— EXERCISE —
Print, in exact form, the lines below from the one containing "- The clock's" through the one containing "prediction was wrong.**", and omit all others.
── MATERIALS PROVIDED ──
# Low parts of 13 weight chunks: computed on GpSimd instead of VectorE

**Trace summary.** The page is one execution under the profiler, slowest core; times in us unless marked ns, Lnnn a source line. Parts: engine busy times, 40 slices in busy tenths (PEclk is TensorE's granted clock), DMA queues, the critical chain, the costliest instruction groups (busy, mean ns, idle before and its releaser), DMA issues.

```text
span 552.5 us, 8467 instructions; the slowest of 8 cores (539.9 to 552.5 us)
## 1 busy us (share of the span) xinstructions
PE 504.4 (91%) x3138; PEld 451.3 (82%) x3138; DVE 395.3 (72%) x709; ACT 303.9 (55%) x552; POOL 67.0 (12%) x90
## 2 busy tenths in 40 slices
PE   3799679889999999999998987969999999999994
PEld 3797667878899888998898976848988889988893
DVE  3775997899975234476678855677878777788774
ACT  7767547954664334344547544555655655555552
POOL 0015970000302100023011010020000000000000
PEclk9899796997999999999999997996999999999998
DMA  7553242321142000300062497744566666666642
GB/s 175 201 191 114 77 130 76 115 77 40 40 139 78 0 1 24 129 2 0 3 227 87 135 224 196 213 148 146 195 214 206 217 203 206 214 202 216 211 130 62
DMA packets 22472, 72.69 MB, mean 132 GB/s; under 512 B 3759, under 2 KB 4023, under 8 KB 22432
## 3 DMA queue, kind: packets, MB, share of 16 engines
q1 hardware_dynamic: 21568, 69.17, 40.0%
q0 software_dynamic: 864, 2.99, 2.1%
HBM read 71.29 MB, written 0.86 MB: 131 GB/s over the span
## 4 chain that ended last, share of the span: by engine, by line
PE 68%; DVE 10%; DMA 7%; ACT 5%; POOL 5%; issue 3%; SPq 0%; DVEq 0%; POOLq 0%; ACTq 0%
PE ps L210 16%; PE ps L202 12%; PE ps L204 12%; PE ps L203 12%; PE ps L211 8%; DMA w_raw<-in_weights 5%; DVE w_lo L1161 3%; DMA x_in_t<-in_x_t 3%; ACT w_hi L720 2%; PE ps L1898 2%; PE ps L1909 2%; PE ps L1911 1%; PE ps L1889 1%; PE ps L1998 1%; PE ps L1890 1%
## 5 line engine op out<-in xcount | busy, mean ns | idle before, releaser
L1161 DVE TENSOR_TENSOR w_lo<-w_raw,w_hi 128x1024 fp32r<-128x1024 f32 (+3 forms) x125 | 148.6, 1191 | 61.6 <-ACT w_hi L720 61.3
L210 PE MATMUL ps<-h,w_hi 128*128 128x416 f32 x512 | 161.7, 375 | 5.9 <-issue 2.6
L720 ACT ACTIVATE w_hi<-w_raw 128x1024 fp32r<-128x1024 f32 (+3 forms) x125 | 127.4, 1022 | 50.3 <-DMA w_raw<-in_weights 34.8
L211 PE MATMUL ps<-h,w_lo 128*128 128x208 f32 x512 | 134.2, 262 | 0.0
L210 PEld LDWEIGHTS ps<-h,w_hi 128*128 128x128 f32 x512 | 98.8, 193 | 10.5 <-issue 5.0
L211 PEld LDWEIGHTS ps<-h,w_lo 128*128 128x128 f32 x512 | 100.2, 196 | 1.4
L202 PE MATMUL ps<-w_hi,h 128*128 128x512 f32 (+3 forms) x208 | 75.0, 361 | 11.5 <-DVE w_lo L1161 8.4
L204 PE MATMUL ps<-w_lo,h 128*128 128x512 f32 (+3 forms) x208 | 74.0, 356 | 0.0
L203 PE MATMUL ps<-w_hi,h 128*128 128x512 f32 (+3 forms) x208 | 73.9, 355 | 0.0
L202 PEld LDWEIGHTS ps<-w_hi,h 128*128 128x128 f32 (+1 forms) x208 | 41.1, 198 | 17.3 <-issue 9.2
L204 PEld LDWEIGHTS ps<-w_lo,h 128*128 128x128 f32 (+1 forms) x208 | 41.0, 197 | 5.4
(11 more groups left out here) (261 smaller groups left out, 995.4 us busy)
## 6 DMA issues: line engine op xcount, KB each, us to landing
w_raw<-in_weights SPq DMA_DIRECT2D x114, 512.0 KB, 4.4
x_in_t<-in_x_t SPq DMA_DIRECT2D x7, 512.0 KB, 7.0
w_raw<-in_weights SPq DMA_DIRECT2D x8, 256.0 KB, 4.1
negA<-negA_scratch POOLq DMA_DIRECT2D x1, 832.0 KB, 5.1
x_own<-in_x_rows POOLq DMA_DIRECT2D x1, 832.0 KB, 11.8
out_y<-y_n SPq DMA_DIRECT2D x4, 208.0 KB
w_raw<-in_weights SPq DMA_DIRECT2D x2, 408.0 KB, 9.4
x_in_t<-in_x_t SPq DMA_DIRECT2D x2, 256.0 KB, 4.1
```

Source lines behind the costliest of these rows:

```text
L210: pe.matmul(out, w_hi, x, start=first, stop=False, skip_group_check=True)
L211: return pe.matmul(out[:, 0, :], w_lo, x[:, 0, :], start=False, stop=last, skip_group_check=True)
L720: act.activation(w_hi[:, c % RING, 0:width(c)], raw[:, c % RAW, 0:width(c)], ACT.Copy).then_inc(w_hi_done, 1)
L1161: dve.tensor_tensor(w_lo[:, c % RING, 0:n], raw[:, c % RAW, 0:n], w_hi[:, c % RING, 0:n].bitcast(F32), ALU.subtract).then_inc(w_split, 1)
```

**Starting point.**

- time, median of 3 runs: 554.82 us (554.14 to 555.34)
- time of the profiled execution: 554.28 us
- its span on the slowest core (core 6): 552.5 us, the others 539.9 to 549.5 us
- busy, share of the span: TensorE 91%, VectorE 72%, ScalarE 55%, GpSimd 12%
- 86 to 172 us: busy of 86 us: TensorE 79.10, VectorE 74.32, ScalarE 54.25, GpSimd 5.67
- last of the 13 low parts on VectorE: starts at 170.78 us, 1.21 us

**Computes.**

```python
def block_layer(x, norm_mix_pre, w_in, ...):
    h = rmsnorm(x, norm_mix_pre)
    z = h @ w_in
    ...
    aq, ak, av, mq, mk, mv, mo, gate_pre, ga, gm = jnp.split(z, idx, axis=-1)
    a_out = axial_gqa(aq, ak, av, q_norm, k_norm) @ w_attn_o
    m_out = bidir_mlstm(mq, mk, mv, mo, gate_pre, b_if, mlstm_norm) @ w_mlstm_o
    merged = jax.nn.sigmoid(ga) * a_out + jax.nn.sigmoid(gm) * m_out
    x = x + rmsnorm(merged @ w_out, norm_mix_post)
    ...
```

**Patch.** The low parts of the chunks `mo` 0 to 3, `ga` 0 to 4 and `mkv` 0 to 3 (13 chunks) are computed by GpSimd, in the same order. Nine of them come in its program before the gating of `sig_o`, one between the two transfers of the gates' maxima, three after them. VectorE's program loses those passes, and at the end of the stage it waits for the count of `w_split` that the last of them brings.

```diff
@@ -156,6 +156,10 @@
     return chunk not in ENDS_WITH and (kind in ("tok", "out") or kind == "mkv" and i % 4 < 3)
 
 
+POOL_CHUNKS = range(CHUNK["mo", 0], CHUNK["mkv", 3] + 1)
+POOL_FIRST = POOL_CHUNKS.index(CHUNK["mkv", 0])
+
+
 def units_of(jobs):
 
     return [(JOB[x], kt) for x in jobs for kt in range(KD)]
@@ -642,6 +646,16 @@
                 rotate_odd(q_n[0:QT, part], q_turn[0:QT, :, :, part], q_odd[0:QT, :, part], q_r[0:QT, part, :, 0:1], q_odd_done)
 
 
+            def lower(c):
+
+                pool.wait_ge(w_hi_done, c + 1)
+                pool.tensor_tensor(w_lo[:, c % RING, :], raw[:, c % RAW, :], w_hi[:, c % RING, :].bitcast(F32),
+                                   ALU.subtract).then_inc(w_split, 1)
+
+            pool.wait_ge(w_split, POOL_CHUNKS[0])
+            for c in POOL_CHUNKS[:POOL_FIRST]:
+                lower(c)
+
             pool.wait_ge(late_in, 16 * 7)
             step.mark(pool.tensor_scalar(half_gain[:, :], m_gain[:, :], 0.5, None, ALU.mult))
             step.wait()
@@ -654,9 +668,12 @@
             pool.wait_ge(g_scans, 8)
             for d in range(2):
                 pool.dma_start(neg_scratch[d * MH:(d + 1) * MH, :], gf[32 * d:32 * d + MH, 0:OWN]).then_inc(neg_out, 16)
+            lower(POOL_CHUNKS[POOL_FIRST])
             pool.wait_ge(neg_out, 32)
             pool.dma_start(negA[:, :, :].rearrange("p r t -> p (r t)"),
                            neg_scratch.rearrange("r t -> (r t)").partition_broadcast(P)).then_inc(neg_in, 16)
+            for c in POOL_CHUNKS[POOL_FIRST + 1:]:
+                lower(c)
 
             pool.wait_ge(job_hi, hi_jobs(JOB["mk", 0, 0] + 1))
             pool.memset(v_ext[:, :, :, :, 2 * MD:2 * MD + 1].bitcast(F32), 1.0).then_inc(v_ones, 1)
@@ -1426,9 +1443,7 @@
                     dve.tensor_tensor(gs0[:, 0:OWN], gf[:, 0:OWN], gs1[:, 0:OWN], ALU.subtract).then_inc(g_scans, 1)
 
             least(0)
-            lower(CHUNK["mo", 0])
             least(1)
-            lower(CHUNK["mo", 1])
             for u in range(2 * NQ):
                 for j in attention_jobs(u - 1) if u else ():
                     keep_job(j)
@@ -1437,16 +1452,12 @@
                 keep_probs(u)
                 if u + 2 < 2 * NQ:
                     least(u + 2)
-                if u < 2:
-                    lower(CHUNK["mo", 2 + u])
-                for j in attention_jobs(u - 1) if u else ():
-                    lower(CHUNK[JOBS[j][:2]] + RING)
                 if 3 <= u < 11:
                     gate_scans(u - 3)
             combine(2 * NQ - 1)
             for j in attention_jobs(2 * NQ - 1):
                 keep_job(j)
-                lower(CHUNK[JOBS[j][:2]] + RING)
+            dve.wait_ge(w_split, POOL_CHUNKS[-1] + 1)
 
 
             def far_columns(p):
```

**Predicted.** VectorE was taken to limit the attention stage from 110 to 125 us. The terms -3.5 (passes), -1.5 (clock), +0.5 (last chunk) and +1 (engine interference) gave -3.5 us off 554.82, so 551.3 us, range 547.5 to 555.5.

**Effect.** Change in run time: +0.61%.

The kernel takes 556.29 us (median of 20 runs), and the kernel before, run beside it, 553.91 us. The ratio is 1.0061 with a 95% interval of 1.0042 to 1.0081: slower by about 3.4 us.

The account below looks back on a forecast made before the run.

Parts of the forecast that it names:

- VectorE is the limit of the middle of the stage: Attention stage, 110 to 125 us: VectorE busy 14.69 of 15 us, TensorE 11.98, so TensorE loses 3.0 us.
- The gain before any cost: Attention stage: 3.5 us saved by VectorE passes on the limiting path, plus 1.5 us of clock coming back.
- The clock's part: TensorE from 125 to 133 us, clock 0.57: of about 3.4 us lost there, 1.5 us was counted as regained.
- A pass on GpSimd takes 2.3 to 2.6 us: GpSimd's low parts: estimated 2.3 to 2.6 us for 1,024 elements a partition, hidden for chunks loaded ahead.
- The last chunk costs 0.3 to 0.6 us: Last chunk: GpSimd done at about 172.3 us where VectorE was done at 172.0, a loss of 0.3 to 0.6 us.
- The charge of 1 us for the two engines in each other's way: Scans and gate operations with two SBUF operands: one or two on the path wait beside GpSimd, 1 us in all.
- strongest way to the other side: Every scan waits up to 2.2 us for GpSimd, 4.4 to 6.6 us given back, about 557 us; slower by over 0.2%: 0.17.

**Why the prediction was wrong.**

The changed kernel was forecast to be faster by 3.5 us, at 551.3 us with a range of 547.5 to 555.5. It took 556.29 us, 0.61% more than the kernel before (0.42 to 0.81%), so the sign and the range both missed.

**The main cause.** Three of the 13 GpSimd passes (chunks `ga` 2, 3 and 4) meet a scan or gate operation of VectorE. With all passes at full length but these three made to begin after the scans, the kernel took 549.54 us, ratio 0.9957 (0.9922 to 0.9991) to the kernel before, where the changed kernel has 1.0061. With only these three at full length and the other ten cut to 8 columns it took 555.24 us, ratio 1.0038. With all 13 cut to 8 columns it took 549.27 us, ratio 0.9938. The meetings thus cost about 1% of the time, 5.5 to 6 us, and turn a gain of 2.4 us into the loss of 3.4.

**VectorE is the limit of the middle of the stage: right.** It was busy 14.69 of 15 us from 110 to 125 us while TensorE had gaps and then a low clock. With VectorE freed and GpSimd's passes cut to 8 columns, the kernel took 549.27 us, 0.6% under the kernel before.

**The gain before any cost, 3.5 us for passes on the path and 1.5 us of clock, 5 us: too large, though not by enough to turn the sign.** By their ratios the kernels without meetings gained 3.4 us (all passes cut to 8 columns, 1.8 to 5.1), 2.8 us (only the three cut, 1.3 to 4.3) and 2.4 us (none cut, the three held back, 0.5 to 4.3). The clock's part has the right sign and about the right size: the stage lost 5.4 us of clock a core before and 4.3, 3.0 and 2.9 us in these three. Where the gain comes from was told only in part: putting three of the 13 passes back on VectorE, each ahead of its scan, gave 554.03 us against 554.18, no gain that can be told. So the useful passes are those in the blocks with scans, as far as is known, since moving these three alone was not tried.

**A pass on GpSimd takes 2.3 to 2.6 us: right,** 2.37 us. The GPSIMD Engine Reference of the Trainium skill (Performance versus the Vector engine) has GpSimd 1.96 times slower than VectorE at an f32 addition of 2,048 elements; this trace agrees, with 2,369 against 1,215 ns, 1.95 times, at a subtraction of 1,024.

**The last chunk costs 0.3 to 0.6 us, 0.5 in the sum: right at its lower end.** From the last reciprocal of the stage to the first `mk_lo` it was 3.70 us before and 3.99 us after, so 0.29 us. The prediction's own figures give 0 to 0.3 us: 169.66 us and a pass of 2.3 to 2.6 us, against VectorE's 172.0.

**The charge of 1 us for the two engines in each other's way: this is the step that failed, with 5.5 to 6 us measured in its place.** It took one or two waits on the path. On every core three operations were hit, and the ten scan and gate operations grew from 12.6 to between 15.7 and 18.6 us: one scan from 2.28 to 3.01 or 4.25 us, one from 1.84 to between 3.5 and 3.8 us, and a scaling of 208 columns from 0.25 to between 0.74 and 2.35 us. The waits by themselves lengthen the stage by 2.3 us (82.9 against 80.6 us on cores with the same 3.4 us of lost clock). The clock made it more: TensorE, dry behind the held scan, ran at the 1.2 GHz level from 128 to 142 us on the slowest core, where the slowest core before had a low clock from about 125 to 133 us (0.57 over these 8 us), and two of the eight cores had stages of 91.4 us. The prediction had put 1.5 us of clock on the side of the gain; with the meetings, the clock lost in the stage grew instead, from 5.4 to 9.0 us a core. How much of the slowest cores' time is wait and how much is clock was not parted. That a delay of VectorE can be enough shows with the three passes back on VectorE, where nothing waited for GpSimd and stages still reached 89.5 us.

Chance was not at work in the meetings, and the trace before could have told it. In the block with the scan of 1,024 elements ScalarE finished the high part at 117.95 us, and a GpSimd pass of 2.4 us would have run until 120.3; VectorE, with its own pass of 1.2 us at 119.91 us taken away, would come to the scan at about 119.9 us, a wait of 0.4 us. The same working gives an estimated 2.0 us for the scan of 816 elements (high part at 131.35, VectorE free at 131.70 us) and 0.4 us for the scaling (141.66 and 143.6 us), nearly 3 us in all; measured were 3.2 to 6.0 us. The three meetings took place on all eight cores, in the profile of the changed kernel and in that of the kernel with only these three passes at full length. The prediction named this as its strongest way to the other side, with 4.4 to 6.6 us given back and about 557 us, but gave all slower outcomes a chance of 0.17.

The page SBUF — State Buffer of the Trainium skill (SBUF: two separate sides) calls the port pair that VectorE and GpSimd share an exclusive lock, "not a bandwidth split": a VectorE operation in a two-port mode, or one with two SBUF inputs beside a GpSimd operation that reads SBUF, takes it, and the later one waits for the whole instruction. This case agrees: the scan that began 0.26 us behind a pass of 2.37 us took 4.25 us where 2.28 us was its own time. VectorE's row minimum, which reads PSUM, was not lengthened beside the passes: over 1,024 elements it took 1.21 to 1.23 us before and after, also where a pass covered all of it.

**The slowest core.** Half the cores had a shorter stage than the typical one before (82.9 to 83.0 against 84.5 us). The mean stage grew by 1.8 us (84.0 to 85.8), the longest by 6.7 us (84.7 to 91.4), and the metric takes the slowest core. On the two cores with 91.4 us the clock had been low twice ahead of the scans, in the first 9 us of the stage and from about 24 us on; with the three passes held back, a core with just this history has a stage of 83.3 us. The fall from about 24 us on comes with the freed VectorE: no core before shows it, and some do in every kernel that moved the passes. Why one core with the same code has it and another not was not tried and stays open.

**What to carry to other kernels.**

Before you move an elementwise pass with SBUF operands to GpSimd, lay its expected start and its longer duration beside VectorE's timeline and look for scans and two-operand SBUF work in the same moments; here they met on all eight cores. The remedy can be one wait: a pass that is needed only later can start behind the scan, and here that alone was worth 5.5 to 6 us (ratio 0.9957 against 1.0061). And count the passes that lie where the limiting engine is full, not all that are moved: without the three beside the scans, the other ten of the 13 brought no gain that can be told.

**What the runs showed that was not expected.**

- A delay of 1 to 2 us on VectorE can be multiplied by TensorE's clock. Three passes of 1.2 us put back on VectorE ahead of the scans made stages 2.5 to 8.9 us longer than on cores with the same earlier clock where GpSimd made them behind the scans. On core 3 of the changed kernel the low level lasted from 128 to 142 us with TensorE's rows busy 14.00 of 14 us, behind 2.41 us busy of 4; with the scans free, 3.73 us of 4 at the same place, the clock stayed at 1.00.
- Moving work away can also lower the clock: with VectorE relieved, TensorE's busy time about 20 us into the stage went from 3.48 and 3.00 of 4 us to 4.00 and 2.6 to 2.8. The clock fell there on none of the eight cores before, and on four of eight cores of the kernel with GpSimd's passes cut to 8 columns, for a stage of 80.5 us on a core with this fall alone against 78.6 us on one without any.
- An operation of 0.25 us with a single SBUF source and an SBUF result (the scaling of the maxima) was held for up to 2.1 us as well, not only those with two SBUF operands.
───
── MATERIALS PROVIDED ──
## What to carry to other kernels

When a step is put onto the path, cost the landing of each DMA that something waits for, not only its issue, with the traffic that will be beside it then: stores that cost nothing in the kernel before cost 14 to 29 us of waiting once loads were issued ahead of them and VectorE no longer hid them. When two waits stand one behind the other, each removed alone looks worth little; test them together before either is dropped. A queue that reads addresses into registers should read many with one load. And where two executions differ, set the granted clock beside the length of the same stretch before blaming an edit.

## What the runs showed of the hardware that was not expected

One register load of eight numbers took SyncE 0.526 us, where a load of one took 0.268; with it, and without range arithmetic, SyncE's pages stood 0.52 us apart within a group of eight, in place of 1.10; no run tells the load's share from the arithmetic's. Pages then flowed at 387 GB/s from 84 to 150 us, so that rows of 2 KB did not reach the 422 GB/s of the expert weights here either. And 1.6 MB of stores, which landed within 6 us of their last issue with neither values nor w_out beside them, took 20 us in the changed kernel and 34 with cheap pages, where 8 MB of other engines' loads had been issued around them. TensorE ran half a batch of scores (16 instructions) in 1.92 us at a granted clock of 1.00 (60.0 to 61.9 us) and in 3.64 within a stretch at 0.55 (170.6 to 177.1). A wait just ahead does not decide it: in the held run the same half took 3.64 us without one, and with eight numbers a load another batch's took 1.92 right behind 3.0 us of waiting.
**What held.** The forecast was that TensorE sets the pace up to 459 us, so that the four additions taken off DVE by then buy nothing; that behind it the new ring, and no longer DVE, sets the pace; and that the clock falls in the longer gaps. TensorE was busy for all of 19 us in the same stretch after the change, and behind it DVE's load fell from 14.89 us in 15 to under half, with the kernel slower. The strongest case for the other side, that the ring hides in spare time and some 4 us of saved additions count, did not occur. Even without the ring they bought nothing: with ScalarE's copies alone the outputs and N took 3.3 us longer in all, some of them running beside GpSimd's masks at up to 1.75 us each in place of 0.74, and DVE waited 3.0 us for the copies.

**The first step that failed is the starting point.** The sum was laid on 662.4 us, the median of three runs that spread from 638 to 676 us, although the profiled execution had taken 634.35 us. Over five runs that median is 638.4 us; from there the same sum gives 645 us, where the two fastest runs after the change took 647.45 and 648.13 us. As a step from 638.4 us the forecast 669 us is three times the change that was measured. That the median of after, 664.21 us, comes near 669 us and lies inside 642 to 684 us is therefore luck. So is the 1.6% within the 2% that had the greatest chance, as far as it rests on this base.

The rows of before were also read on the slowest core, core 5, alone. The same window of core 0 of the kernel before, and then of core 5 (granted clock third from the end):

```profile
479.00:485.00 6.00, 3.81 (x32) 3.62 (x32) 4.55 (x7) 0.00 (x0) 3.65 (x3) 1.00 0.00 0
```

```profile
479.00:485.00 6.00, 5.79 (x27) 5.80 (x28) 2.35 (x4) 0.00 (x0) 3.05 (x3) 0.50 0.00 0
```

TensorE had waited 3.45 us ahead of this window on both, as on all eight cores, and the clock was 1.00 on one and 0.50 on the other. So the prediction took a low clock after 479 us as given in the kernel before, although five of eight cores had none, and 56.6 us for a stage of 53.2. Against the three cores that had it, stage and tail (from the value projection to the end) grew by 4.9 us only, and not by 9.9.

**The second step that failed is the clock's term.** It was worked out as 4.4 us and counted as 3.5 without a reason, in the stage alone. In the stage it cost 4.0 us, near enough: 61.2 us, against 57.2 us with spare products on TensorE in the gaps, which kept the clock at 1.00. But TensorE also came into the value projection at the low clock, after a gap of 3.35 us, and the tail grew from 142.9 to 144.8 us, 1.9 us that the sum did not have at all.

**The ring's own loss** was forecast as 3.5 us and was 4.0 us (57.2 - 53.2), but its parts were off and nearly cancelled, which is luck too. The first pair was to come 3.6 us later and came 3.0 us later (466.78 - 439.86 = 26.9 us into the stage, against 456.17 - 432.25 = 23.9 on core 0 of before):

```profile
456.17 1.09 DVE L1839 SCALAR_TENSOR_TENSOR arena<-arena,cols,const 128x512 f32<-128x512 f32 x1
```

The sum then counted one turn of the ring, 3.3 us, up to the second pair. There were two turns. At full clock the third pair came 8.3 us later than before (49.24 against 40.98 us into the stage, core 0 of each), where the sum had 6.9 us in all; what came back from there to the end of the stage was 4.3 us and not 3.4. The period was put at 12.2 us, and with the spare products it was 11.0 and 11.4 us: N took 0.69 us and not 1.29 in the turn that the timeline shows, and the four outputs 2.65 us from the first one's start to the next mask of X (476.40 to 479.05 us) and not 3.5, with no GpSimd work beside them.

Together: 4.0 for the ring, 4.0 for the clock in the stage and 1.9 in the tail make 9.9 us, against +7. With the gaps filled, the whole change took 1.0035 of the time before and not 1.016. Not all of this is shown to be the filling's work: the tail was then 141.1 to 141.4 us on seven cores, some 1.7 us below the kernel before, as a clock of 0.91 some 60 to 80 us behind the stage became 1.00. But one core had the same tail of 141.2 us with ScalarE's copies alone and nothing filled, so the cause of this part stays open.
───
— WRITTEN ANSWER —
- The clock's part: TensorE from 125 to 133 us, clock 0.57: of about 3.4 us lost there, 1.5 us was counted as regained.
- A pass on GpSimd takes 2.3 to 2.6 us: GpSimd's low parts: estimated 2.3 to 2.6 us for 1,024 elements a partition, hidden for chunks loaded ahead.
- The last chunk costs 0.3 to 0.6 us: Last chunk: GpSimd done at about 172.3 us where VectorE was done at 172.0, a loss of 0.3 to 0.6 us.
- The charge of 1 us for the two engines in each other's way: Scans and gate operations with two SBUF operands: one or two on the path wait beside GpSimd, 1 us in all.
- strongest way to the other side: Every scan waits up to 2.2 us for GpSimd, 4.4 to 6.6 us given back, about 557 us; slower by over 0.2%: 0.17.

**Why the prediction was wrong.**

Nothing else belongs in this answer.